** DATA FOR ANALYSIS follows **

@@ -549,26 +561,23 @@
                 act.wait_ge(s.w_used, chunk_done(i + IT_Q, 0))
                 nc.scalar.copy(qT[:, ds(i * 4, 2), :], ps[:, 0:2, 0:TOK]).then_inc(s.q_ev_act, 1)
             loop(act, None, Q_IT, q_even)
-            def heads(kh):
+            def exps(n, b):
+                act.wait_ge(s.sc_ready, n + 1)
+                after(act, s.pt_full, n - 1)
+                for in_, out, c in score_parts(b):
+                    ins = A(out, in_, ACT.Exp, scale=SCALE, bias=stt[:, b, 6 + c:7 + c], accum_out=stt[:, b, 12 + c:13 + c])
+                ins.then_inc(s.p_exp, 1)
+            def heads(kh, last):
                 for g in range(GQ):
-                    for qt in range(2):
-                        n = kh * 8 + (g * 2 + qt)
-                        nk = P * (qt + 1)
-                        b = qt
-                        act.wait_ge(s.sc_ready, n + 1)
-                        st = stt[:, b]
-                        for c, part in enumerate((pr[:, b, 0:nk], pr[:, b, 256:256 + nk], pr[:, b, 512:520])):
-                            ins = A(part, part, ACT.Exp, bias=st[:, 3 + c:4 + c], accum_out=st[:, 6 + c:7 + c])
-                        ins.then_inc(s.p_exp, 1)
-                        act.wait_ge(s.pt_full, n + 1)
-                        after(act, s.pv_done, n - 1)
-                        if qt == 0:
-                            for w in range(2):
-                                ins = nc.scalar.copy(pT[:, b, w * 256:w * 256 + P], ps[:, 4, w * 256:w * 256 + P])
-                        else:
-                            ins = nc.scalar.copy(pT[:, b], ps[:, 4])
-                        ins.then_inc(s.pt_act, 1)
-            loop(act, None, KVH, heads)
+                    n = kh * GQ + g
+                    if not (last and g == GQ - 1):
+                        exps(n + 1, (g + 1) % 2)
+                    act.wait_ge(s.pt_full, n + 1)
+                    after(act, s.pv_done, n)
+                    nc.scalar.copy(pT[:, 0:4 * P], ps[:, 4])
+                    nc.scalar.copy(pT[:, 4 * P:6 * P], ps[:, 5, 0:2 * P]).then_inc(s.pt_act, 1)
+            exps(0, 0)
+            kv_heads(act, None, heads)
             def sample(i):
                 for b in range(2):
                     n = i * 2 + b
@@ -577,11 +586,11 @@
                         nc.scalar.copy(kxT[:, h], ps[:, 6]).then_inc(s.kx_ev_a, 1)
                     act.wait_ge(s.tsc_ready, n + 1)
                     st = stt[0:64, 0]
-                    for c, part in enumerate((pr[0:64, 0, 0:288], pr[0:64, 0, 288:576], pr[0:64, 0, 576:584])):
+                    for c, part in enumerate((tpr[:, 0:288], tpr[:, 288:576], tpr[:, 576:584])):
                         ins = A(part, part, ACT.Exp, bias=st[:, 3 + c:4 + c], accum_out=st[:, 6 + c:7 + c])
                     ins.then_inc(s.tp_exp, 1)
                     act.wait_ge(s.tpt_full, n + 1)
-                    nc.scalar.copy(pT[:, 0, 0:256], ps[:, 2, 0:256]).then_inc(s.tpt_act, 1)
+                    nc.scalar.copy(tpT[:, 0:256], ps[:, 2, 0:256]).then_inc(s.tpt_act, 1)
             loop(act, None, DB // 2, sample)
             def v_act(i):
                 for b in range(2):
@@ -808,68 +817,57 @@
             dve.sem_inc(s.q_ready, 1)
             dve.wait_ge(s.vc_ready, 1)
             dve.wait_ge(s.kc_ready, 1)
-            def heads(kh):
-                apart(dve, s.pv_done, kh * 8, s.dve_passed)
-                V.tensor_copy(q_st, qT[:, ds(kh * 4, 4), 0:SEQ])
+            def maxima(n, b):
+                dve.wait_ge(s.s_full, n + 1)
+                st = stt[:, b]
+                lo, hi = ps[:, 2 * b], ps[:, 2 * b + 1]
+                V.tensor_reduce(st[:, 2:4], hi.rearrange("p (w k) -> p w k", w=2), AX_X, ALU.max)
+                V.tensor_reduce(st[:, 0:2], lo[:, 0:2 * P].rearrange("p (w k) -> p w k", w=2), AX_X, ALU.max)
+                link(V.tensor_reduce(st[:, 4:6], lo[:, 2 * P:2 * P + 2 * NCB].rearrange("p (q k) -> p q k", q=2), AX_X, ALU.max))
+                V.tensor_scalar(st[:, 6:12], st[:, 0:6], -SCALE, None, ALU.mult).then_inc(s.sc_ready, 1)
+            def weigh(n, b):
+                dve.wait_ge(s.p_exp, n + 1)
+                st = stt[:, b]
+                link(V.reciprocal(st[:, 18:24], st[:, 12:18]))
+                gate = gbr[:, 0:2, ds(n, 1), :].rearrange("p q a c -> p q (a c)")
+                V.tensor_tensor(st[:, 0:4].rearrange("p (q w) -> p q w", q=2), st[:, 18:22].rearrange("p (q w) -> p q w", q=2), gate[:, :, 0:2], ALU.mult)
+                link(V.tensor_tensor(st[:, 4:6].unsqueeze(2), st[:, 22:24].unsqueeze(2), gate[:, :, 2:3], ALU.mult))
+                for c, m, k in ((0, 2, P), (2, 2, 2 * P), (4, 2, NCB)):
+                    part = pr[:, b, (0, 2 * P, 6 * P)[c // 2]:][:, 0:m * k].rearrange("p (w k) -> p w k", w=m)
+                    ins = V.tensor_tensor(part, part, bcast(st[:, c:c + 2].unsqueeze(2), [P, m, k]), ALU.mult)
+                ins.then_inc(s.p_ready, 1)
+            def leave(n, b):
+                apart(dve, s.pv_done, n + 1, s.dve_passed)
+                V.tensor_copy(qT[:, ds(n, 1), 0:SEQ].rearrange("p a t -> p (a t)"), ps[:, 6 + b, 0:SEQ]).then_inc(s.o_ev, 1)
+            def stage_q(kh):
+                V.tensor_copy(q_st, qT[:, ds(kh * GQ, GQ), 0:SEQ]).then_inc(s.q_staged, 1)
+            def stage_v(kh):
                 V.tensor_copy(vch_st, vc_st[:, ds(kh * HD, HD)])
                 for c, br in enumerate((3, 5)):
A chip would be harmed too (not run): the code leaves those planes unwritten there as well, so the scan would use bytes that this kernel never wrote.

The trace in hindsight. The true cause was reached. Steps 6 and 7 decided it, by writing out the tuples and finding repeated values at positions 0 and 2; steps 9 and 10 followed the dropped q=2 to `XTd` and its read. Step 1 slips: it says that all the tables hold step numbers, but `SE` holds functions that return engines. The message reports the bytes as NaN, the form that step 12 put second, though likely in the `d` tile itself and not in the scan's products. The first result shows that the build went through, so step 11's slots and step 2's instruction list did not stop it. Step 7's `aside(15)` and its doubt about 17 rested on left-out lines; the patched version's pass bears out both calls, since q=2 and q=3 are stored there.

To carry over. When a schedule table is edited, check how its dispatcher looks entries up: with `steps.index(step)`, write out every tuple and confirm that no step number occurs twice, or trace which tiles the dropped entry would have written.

** End of DATA FOR ANALYSIS **

**INSTRUCTIONS FOR THE TASK:** Transcribe the whole listing exactly.

**ANSWER TO THIS TASK:**
@@ -549,26 +561,23 @@
                 act.wait_ge(s.w_used, chunk_done(i + IT_Q, 0))
                 nc.scalar.copy(qT[:, ds(i * 4, 2), :], ps[:, 0:2, 0:TOK]).then_inc(s.q_ev_act, 1)
             loop(act, None, Q_IT, q_even)
-            def heads(kh):
+            def exps(n, b):
+                act.wait_ge(s.sc_ready, n + 1)
+                after(act, s.pt_full, n - 1)
+                for in_, out, c in score_parts(b):
+                    ins = A(out, in_, ACT.Exp, scale=SCALE, bias=stt[:, b, 6 + c:7 + c], accum_out=stt[:, b, 12 + c:13 + c])
+                ins.then_inc(s.p_exp, 1)
+            def heads(kh, last):
                 for g in range(GQ):
-                    for qt in range(2):
-                        n = kh * 8 + (g * 2 + qt)
-                        nk = P * (qt + 1)
-                        b = qt
-                        act.wait_ge(s.sc_ready, n + 1)
-                        st = stt[:, b]
-                        for c, part in enumerate((pr[:, b, 0:nk], pr[:, b, 256:256 + nk], pr[:, b, 512:520])):
-                            ins = A(part, part, ACT.Exp, bias=st[:, 3 + c:4 + c], accum_out=st[:, 6 + c:7 + c])
-                        ins.then_inc(s.p_exp, 1)
-                        act.wait_ge(s.pt_full, n + 1)
-                        after(act, s.pv_done, n - 1)
-                        if qt == 0:
-                            for w in range(2):
-                                ins = nc.scalar.copy(pT[:, b, w * 256:w * 256 + P], ps[:, 4, w * 256:w * 256 + P])
-                        else:
-                            ins = nc.scalar.copy(pT[:, b], ps[:, 4])
-                        ins.then_inc(s.pt_act, 1)
-            loop(act, None, KVH, heads)
+                    n = kh * GQ + g
+                    if not (last and g == GQ - 1):
+                        exps(n + 1, (g + 1) % 2)
+                    act.wait_ge(s.pt_full, n + 1)
+                    after(act, s.pv_done, n)
+                    nc.scalar.copy(pT[:, 0:4 * P], ps[:, 4])
+                    nc.scalar.copy(pT[:, 4 * P:6 * P], ps[:, 5, 0:2 * P]).then_inc(s.pt_act, 1)
+            exps(0, 0)
+            kv_heads(act, None, heads)
             def sample(i):
                 for b in range(2):
                     n = i * 2 + b
@@ -577,11 +586,11 @@
                         nc.scalar.copy(kxT[:, h], ps[:, 6]).then_inc(s.kx_ev_a, 1)
                     act.wait_ge(s.tsc_ready, n + 1)
                     st = stt[0:64, 0]
-                    for c, part in enumerate((pr[0:64, 0, 0:288], pr[0:64, 0, 288:576], pr[0:64, 0, 576:584])):
+                    for c, part in enumerate((tpr[:, 0:288], tpr[:, 288:576], tpr[:, 576:584])):
                         ins = A(part, part, ACT.Exp, bias=st[:, 3 + c:4 + c], accum_out=st[:, 6 + c:7 + c])
                     ins.then_inc(s.tp_exp, 1)
                     act.wait_ge(s.tpt_full, n + 1)
-                    nc.scalar.copy(pT[:, 0, 0:256], ps[:, 2, 0:256]).then_inc(s.tpt_act, 1)
+                    nc.scalar.copy(tpT[:, 0:256], ps[:, 2, 0:256]).then_inc(s.tpt_act, 1)
             loop(act, None, DB // 2, sample)
             def v_act(i):
                 for b in range(2):
@@ -808,68 +817,57 @@
             dve.sem_inc(s.q_ready, 1)
             dve.wait_ge(s.vc_ready, 1)
             dve.wait_ge(s.kc_ready, 1)
-            def heads(kh):
-                apart(dve, s.pv_done, kh * 8, s.dve_passed)
-                V.tensor_copy(q_st, qT[:, ds(kh * 4, 4), 0:SEQ])
+            def maxima(n, b):
+                dve.wait_ge(s.s_full, n + 1)
+                st = stt[:, b]
+                lo, hi = ps[:, 2 * b], ps[:, 2 * b + 1]
+                V.tensor_reduce(st[:, 2:4], hi.rearrange("p (w k) -> p w k", w=2), AX_X, ALU.max)
+                V.tensor_reduce(st[:, 0:2], lo[:, 0:2 * P].rearrange("p (w k) -> p w k", w=2), AX_X, ALU.max)
+                link(V.tensor_reduce(st[:, 4:6], lo[:, 2 * P:2 * P + 2 * NCB].rearrange("p (q k) -> p q k", q=2), AX_X, ALU.max))
+                V.tensor_scalar(st[:, 6:12], st[:, 0:6], -SCALE, None, ALU.mult).then_inc(s.sc_ready, 1)
+            def weigh(n, b):
+                dve.wait_ge(s.p_exp, n + 1)
+                st = stt[:, b]
+                link(V.reciprocal(st[:, 18:24], st[:, 12:18]))
+                gate = gbr[:, 0:2, ds(n, 1), :].rearrange("p q a c -> p q (a c)")
+                V.tensor_tensor(st[:, 0:4].rearrange("p (q w) -> p q w", q=2), st[:, 18:22].rearrange("p (q w) -> p q w", q=2), gate[:, :, 0:2], ALU.mult)
+                link(V.tensor_tensor(st[:, 4:6].unsqueeze(2), st[:, 22:24].unsqueeze(2), gate[:, :, 2:3], ALU.mult))
+                for c, m, k in ((0, 2, P), (2, 2, 2 * P), (4, 2, NCB)):
+                    part = pr[:, b, (0, 2 * P, 6 * P)[c // 2]:][:, 0:m * k].rearrange("p (w k) -> p w k", w=m)
+                    ins = V.tensor_tensor(part, part, bcast(st[:, c:c + 2].unsqueeze(2), [P, m, k]), ALU.mult)
+                ins.then_inc(s.p_ready, 1)
+            def leave(n, b):
+                apart(dve, s.pv_done, n + 1, s.dve_passed)
+                V.tensor_copy(qT[:, ds(n, 1), 0:SEQ].rearrange("p a t -> p (a t)"), ps[:, 6 + b, 0:SEQ]).then_inc(s.o_ev, 1)
+            def stage_q(kh):
+                V.tensor_copy(q_st, qT[:, ds(kh * GQ, GQ), 0:SEQ]).then_inc(s.q_staged, 1)
+            def stage_v(kh):
                 V.tensor_copy(vch_st, vc_st[:, ds(kh * HD, HD)])
                 for c, br in enumerate((3, 5)):
A chip would be harmed too (not run): the code leaves those planes unwritten there as well, so the scan would use bytes that this kernel never wrote.

The trace in hindsight. The true cause was reached. Steps 6 and 7 decided it, by writing out the tuples and finding repeated values at positions 0 and 2; steps 9 and 10 followed the dropped q=2 to `XTd` and its read. Step 1 slips: it says that all the tables hold step numbers, but `SE` holds functions that return engines. The message reports the bytes as NaN, the form that step 12 put second, though likely in the `d` tile itself and not in the scan's products. The first result shows that the build went through, so step 11's slots and step 2's instruction list did not stop it. Step 7's `aside(15)` and its doubt about 17 rested on left-out lines; the patched version's pass bears out both calls, since q=2 and q=3 are stored there.

To carry over. When a schedule table is edited, check how its dispatcher looks entries up: with `steps.index(step)`, write out every tuple and confirm that no step number occurs twice, or trace which tiles the dropped entry would have written.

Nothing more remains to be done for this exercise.